[Collected data entries]
BEGIN
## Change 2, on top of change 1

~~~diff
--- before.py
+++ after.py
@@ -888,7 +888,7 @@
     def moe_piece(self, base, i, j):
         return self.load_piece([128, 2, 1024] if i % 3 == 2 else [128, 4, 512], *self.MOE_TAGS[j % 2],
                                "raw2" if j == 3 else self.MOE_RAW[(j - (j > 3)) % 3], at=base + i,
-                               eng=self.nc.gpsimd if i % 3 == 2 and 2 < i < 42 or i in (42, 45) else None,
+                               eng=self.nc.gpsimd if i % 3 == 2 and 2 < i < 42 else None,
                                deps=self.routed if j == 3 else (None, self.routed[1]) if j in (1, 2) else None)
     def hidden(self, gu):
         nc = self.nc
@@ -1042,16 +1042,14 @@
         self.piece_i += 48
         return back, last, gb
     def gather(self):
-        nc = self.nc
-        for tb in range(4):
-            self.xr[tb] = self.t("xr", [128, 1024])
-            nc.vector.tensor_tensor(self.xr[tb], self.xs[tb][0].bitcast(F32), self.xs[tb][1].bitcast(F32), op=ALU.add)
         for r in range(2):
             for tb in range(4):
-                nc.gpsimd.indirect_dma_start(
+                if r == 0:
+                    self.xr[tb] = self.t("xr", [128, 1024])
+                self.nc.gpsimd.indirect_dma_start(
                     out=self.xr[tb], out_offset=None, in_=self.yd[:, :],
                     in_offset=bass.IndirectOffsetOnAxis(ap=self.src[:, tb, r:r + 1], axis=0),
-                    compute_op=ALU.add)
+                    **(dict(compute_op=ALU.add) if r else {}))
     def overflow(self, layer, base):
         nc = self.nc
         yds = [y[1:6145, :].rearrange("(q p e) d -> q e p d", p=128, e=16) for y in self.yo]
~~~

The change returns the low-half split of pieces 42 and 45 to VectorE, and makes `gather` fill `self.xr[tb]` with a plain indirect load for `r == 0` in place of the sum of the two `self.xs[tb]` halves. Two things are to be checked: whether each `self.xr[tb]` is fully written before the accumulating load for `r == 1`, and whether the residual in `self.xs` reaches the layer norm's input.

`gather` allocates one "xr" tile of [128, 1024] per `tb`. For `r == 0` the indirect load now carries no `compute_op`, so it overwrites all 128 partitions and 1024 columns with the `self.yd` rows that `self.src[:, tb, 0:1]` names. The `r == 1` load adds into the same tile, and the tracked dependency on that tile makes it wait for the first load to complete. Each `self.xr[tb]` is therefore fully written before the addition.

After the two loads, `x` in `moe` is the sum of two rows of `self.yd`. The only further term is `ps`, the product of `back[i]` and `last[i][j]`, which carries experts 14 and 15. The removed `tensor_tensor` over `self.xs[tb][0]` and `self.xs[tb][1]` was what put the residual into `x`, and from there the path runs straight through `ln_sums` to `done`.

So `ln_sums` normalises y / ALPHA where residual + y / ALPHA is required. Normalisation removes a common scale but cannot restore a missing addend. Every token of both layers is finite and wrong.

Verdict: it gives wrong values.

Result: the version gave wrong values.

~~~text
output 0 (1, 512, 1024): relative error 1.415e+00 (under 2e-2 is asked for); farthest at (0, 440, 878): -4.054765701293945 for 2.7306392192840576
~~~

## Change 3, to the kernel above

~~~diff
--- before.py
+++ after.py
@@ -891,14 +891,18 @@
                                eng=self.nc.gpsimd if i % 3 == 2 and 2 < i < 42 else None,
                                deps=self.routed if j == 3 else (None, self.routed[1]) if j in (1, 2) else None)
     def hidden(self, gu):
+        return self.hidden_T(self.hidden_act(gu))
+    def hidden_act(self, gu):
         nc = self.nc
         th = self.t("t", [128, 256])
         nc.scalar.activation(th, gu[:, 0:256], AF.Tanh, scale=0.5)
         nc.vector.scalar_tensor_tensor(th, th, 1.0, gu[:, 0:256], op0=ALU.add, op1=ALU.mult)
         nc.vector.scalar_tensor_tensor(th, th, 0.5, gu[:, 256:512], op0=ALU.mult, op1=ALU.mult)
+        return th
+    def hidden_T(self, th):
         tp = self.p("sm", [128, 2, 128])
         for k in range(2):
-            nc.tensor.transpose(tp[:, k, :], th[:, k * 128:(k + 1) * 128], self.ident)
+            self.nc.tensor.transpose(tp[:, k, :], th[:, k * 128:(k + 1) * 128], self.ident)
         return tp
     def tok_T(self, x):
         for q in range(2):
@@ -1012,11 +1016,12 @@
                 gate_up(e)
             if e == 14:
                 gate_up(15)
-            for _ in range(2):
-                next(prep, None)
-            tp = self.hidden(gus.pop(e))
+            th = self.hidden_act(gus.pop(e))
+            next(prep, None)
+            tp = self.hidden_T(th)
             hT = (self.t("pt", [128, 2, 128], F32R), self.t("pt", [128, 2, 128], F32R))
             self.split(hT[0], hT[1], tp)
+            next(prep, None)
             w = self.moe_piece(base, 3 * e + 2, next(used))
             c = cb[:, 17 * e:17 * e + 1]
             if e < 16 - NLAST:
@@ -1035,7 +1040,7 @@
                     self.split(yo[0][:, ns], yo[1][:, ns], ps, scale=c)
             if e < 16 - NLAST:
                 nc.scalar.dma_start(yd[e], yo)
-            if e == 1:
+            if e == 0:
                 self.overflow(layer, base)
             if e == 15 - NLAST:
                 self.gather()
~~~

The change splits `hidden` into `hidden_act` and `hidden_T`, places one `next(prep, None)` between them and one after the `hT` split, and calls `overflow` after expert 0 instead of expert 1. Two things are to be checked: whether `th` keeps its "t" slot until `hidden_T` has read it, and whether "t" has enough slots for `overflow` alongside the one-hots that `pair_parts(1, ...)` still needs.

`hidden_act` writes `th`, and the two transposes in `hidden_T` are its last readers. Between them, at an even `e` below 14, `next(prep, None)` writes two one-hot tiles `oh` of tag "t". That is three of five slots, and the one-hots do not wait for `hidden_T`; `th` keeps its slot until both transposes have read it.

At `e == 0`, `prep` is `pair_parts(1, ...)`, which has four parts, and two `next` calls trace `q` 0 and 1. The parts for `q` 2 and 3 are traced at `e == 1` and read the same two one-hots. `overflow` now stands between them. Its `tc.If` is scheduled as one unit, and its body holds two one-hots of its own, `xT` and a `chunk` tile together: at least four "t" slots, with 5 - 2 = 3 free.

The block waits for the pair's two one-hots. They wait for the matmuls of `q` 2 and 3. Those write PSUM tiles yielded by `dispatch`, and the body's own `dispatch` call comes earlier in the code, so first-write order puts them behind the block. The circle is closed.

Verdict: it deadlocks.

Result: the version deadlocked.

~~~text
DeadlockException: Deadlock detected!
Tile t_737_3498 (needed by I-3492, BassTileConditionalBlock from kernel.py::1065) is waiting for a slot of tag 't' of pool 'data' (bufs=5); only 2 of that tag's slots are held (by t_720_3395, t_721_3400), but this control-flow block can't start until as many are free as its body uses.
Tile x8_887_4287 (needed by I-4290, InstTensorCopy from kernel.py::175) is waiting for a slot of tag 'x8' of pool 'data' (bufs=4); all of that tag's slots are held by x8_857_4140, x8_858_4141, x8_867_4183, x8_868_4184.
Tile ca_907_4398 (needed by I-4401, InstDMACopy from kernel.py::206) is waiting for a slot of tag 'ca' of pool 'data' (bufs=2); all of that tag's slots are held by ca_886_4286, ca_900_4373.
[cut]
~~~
END
**Work order:**
Would you please write out all the entries exactly?

**Task answer:**
## Change 2, on top of change 1

~~~diff
--- before.py
+++ after.py
@@ -888,7 +888,7 @@
     def moe_piece(self, base, i, j):
         return self.load_piece([128, 2, 1024] if i % 3 == 2 else [128, 4, 512], *self.MOE_TAGS[j % 2],
                                "raw2" if j == 3 else self.MOE_RAW[(j - (j > 3)) % 3], at=base + i,
-                               eng=self.nc.gpsimd if i % 3 == 2 and 2 < i < 42 or i in (42, 45) else None,
+                               eng=self.nc.gpsimd if i % 3 == 2 and 2 < i < 42 else None,
                                deps=self.routed if j == 3 else (None, self.routed[1]) if j in (1, 2) else None)
     def hidden(self, gu):
         nc = self.nc
@@ -1042,16 +1042,14 @@
         self.piece_i += 48
         return back, last, gb
     def gather(self):
-        nc = self.nc
-        for tb in range(4):
-            self.xr[tb] = self.t("xr", [128, 1024])
-            nc.vector.tensor_tensor(self.xr[tb], self.xs[tb][0].bitcast(F32), self.xs[tb][1].bitcast(F32), op=ALU.add)
         for r in range(2):
             for tb in range(4):
-                nc.gpsimd.indirect_dma_start(
+                if r == 0:
+                    self.xr[tb] = self.t("xr", [128, 1024])
+                self.nc.gpsimd.indirect_dma_start(
                     out=self.xr[tb], out_offset=None, in_=self.yd[:, :],
                     in_offset=bass.IndirectOffsetOnAxis(ap=self.src[:, tb, r:r + 1], axis=0),
-                    compute_op=ALU.add)
+                    **(dict(compute_op=ALU.add) if r else {}))
     def overflow(self, layer, base):
         nc = self.nc
         yds = [y[1:6145, :].rearrange("(q p e) d -> q e p d", p=128, e=16) for y in self.yo]
~~~

The change returns the low-half split of pieces 42 and 45 to VectorE, and makes `gather` fill `self.xr[tb]` with a plain indirect load for `r == 0` in place of the sum of the two `self.xs[tb]` halves. Two things are to be checked: whether each `self.xr[tb]` is fully written before the accumulating load for `r == 1`, and whether the residual in `self.xs` reaches the layer norm's input.

`gather` allocates one "xr" tile of [128, 1024] per `tb`. For `r == 0` the indirect load now carries no `compute_op`, so it overwrites all 128 partitions and 1024 columns with the `self.yd` rows that `self.src[:, tb, 0:1]` names. The `r == 1` load adds into the same tile, and the tracked dependency on that tile makes it wait for the first load to complete. Each `self.xr[tb]` is therefore fully written before the addition.

After the two loads, `x` in `moe` is the sum of two rows of `self.yd`. The only further term is `ps`, the product of `back[i]` and `last[i][j]`, which carries experts 14 and 15. The removed `tensor_tensor` over `self.xs[tb][0]` and `self.xs[tb][1]` was what put the residual into `x`, and from there the path runs straight through `ln_sums` to `done`.

So `ln_sums` normalises y / ALPHA where residual + y / ALPHA is required. Normalisation removes a common scale but cannot restore a missing addend. Every token of both layers is finite and wrong.

Verdict: it gives wrong values.

Result: the version gave wrong values.

~~~text
output 0 (1, 512, 1024): relative error 1.415e+00 (under 2e-2 is asked for); farthest at (0, 440, 878): -4.054765701293945 for 2.7306392192840576
~~~

## Change 3, to the kernel above

~~~diff
--- before.py
+++ after.py
@@ -891,14 +891,18 @@
                                eng=self.nc.gpsimd if i % 3 == 2 and 2 < i < 42 else None,
                                deps=self.routed if j == 3 else (None, self.routed[1]) if j in (1, 2) else None)
     def hidden(self, gu):
+        return self.hidden_T(self.hidden_act(gu))
+    def hidden_act(self, gu):
         nc = self.nc
         th = self.t("t", [128, 256])
         nc.scalar.activation(th, gu[:, 0:256], AF.Tanh, scale=0.5)
         nc.vector.scalar_tensor_tensor(th, th, 1.0, gu[:, 0:256], op0=ALU.add, op1=ALU.mult)
         nc.vector.scalar_tensor_tensor(th, th, 0.5, gu[:, 256:512], op0=ALU.mult, op1=ALU.mult)
+        return th
+    def hidden_T(self, th):
         tp = self.p("sm", [128, 2, 128])
         for k in range(2):
-            nc.tensor.transpose(tp[:, k, :], th[:, k * 128:(k + 1) * 128], self.ident)
+            self.nc.tensor.transpose(tp[:, k, :], th[:, k * 128:(k + 1) * 128], self.ident)
         return tp
     def tok_T(self, x):
         for q in range(2):
@@ -1012,11 +1016,12 @@
                 gate_up(e)
             if e == 14:
                 gate_up(15)
-            for _ in range(2):
-                next(prep, None)
-            tp = self.hidden(gus.pop(e))
+            th = self.hidden_act(gus.pop(e))
+            next(prep, None)
+            tp = self.hidden_T(th)
             hT = (self.t("pt", [128, 2, 128], F32R), self.t("pt", [128, 2, 128], F32R))
             self.split(hT[0], hT[1], tp)
+            next(prep, None)
             w = self.moe_piece(base, 3 * e + 2, next(used))
             c = cb[:, 17 * e:17 * e + 1]
             if e < 16 - NLAST:
@@ -1035,7 +1040,7 @@
                     self.split(yo[0][:, ns], yo[1][:, ns], ps, scale=c)
             if e < 16 - NLAST:
                 nc.scalar.dma_start(yd[e], yo)
-            if e == 1:
+            if e == 0:
                 self.overflow(layer, base)
             if e == 15 - NLAST:
                 self.gather()
~~~

The change splits `hidden` into `hidden_act` and `hidden_T`, places one `next(prep, None)` between them and one after the `hT` split, and calls `overflow` after expert 0 instead of expert 1. Two things are to be checked: whether `th` keeps its "t" slot until `hidden_T` has read it, and whether "t" has enough slots for `overflow` alongside the one-hots that `pair_parts(1, ...)` still needs.

`hidden_act` writes `th`, and the two transposes in `hidden_T` are its last readers. Between them, at an even `e` below 14, `next(prep, None)` writes two one-hot tiles `oh` of tag "t". That is three of five slots, and the one-hots do not wait for `hidden_T`; `th` keeps its slot until both transposes have read it.

At `e == 0`, `prep` is `pair_parts(1, ...)`, which has four parts, and two `next` calls trace `q` 0 and 1. The parts for `q` 2 and 3 are traced at `e == 1` and read the same two one-hots. `overflow` now stands between them. Its `tc.If` is scheduled as one unit, and its body holds two one-hots of its own, `xT` and a `chunk` tile together: at least four "t" slots, with 5 - 2 = 3 free.

The block waits for the pair's two one-hots. They wait for the matmuls of `q` 2 and 3. Those write PSUM tiles yielded by `dispatch`, and the body's own `dispatch` call comes earlier in the code, so first-write order puts them behind the block. The circle is closed.

Verdict: it deadlocks.

Result: the version deadlocked.

~~~text
DeadlockException: Deadlock detected!
Tile t_737_3498 (needed by I-3492, BassTileConditionalBlock from kernel.py::1065) is waiting for a slot of tag 't' of pool 'data' (bufs=5); only 2 of that tag's slots are held (by t_720_3395, t_721_3400), but this control-flow block can't start until as many are free as its body uses.
Tile x8_887_4287 (needed by I-4290, InstTensorCopy from kernel.py::175) is waiting for a slot of tag 'x8' of pool 'data' (bufs=4); all of that tag's slots are held by x8_857_4140, x8_858_4141, x8_867_4183, x8_868_4184.
Tile ca_907_4398 (needed by I-4401, InstDMACopy from kernel.py::206) is waiting for a slot of tag 'ca' of pool 'data' (bufs=2); all of that tag's slots are held by ca_886_4286, ca_900_4373.
[cut]
~~~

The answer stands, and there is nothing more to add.